[Data for this exercise Boundary: Start]

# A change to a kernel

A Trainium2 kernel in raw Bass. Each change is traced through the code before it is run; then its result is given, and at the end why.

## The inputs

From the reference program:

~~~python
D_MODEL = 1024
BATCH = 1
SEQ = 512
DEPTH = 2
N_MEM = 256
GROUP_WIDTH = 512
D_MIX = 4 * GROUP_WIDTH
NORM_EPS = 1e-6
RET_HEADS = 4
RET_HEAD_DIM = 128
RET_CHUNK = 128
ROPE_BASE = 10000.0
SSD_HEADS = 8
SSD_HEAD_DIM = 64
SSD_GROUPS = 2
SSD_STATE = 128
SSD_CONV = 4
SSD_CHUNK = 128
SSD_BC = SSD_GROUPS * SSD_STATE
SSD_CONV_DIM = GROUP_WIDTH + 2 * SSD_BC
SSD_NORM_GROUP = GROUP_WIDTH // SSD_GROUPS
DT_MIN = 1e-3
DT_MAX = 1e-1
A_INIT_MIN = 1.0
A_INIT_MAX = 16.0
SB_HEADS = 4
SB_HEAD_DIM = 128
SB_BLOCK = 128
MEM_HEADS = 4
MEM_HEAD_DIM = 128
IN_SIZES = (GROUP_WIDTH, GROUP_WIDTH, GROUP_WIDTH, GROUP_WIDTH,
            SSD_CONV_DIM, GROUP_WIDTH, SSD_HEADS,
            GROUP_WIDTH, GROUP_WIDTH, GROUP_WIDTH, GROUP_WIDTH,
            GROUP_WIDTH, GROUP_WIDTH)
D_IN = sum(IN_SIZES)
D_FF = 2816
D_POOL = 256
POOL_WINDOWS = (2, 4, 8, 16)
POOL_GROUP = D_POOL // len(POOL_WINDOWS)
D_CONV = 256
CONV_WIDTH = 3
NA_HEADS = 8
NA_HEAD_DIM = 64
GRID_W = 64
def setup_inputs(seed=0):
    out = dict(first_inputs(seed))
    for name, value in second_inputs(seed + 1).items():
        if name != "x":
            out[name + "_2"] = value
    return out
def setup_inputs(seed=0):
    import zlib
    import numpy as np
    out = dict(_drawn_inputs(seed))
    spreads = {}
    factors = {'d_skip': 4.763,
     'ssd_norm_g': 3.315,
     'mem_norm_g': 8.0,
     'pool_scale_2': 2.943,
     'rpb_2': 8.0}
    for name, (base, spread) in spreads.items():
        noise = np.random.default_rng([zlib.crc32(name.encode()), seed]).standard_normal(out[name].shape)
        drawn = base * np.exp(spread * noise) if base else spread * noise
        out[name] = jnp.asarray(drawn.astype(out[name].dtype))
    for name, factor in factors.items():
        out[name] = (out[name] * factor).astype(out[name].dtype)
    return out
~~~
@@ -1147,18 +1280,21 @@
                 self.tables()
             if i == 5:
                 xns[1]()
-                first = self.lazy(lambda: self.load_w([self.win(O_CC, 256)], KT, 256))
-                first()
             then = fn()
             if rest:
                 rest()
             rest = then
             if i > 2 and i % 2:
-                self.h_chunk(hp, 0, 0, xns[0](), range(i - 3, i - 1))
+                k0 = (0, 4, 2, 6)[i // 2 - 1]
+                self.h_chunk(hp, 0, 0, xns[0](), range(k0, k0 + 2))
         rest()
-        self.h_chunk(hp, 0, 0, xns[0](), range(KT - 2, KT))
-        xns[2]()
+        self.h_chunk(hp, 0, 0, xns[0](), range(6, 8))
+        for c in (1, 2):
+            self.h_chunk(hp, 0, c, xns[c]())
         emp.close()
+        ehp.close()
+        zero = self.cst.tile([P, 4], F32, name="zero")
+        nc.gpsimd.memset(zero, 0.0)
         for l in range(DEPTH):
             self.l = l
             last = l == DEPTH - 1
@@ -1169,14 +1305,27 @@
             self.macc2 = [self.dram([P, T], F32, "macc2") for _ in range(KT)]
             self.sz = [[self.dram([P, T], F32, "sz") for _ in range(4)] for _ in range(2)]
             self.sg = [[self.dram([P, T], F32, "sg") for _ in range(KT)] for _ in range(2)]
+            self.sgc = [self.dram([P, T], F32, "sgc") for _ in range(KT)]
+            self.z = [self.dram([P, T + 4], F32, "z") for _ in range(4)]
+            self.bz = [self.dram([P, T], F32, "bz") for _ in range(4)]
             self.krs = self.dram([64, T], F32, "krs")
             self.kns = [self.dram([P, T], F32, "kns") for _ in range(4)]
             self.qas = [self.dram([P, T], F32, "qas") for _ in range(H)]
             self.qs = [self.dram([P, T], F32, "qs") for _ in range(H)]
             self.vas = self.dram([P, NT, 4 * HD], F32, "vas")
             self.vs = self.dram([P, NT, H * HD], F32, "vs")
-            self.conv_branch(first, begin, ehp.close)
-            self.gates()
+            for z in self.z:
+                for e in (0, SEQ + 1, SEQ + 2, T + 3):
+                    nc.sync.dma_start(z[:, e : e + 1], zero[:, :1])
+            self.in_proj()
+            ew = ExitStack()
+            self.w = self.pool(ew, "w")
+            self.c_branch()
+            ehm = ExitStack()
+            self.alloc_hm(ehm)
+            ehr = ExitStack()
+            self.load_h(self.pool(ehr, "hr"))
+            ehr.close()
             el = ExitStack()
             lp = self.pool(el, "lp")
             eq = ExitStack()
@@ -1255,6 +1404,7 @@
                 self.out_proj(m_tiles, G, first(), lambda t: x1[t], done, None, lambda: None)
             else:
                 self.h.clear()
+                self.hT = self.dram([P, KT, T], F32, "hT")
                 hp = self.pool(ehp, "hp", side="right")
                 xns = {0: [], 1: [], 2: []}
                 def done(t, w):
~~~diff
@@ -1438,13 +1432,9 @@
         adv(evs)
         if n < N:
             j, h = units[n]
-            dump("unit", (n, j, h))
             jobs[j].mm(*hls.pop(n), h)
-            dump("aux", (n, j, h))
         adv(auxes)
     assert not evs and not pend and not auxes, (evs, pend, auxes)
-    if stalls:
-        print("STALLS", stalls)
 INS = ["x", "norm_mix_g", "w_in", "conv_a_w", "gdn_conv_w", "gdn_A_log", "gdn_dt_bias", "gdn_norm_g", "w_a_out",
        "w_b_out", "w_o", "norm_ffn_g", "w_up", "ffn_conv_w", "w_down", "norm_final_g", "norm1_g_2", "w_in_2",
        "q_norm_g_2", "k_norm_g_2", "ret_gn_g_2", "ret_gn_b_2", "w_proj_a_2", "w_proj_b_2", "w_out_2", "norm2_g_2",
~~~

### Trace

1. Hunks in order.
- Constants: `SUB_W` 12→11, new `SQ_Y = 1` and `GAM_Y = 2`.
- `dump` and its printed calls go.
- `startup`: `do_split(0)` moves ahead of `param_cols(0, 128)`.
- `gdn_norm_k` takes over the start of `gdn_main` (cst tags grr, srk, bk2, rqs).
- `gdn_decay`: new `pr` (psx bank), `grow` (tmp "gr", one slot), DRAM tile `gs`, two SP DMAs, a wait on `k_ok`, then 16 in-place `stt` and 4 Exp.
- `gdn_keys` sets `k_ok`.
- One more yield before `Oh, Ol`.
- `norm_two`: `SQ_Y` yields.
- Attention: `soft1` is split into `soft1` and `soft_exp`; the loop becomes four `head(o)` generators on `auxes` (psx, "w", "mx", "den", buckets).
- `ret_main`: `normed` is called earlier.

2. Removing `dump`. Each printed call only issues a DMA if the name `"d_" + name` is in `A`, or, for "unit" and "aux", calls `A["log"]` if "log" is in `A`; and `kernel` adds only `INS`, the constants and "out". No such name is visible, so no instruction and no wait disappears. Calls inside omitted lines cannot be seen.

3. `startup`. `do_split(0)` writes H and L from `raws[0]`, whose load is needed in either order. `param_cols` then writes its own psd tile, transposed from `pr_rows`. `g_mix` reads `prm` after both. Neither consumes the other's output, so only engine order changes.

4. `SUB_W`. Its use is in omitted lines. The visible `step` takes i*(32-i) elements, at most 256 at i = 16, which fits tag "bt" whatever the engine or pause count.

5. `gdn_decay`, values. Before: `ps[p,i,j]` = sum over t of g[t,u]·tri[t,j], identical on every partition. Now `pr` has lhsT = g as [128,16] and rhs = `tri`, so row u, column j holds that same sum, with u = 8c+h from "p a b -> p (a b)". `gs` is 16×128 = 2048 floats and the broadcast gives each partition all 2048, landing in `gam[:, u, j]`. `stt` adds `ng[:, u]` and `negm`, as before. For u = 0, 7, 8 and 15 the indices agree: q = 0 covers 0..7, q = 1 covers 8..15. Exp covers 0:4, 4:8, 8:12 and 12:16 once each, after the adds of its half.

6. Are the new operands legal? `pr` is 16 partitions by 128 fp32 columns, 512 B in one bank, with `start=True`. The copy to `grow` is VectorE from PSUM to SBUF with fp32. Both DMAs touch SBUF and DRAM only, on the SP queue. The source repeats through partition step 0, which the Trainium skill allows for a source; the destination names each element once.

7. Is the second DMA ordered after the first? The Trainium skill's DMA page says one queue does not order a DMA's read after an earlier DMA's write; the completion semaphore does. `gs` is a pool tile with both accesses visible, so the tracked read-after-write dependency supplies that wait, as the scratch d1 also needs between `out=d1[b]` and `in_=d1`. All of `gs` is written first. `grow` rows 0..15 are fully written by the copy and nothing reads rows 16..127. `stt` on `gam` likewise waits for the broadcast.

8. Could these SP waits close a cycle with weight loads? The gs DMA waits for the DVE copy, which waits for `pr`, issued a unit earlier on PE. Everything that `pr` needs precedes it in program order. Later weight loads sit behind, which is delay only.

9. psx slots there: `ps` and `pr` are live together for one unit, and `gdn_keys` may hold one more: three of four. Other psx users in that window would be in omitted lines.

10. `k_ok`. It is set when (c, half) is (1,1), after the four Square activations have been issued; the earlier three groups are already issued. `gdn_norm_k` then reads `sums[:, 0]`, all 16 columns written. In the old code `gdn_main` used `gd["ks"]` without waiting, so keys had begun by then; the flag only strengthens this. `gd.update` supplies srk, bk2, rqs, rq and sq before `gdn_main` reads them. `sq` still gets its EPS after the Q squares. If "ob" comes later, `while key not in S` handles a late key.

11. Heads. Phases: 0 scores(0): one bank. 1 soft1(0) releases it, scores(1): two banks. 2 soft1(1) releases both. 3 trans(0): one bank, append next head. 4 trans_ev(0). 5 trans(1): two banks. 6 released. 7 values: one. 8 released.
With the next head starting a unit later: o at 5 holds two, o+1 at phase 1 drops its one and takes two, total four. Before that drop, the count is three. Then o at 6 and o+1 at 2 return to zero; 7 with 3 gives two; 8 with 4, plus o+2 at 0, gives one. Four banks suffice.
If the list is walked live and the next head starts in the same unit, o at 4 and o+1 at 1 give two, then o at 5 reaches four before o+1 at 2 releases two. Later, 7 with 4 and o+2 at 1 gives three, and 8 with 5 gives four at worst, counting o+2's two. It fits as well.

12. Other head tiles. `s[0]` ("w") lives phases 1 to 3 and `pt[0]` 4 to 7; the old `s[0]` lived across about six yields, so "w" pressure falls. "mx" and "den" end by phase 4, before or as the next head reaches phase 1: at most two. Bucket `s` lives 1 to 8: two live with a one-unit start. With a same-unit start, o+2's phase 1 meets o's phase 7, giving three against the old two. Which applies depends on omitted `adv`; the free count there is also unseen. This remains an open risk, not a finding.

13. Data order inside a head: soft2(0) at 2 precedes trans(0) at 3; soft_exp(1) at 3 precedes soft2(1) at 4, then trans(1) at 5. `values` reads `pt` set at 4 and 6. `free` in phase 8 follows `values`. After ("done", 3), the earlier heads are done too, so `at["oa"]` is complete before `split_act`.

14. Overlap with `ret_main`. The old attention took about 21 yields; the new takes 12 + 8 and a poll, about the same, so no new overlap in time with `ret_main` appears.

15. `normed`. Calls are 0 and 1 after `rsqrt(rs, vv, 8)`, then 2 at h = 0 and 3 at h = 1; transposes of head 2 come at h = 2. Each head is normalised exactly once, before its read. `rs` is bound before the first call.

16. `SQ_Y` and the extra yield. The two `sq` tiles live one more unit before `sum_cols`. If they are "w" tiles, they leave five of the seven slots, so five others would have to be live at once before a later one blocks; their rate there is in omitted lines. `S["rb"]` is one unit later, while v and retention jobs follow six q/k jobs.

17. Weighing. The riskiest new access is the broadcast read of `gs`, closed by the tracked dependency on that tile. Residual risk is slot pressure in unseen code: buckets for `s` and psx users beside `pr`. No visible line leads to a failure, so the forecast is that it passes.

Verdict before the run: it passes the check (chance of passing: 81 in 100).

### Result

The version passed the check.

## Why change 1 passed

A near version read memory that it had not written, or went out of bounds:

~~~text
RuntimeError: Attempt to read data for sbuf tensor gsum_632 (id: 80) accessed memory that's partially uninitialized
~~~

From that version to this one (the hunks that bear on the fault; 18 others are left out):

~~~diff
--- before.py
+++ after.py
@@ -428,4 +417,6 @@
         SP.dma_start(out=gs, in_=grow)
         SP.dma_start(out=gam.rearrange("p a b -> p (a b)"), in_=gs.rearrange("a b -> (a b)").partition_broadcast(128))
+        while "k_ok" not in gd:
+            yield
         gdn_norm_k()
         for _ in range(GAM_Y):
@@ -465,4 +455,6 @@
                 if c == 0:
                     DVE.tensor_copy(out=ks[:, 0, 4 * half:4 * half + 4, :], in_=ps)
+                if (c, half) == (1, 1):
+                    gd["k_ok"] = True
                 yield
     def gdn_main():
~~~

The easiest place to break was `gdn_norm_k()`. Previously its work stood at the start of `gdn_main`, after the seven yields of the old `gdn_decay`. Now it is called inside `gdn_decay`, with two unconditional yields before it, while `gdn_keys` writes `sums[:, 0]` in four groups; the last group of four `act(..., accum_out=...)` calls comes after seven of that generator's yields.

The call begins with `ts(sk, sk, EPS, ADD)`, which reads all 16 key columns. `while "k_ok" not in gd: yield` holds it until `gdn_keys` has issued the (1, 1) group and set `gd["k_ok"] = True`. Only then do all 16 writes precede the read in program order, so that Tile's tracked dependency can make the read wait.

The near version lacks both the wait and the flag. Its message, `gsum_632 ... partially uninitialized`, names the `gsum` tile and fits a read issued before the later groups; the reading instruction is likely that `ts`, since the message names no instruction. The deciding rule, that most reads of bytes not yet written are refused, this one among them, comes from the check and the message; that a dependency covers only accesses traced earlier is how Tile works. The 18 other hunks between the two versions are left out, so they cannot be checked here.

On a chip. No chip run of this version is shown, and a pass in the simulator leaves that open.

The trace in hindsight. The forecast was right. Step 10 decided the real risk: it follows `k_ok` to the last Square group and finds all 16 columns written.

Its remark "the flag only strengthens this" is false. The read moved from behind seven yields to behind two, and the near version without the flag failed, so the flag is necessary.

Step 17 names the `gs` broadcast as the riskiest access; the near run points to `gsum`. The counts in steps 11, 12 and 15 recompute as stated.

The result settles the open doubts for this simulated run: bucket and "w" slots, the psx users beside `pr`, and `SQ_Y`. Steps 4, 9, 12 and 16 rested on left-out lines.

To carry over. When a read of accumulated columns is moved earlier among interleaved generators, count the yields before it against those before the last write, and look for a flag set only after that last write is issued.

[Data for this exercise Boundary: End]

**What you are asked to do**
The answer should consist of all lines from the records above that hold the word "needs".

**Written solution**
7. Is the second DMA ordered after the first? The Trainium skill's DMA page says one queue does not order a DMA's read after an earlier DMA's write; the completion semaphore does. `gs` is a pool tile with both accesses visible, so the tracked read-after-write dependency supplies that wait, as the scratch d1 also needs between `out=d1[b]` and `in_=d1`. All of `gs` is written first. `grow` rows 0..15 are fully written by the copy and nothing reads rows 16..127. `stt` on `gam` likewise waits for the broadcast.
8. Could these SP waits close a cycle with weight loads? The gs DMA waits for the DVE copy, which waits for `pr`, issued a unit earlier on PE. Everything that `pr` needs precedes it in program order. Later weight loads sit behind, which is delay only.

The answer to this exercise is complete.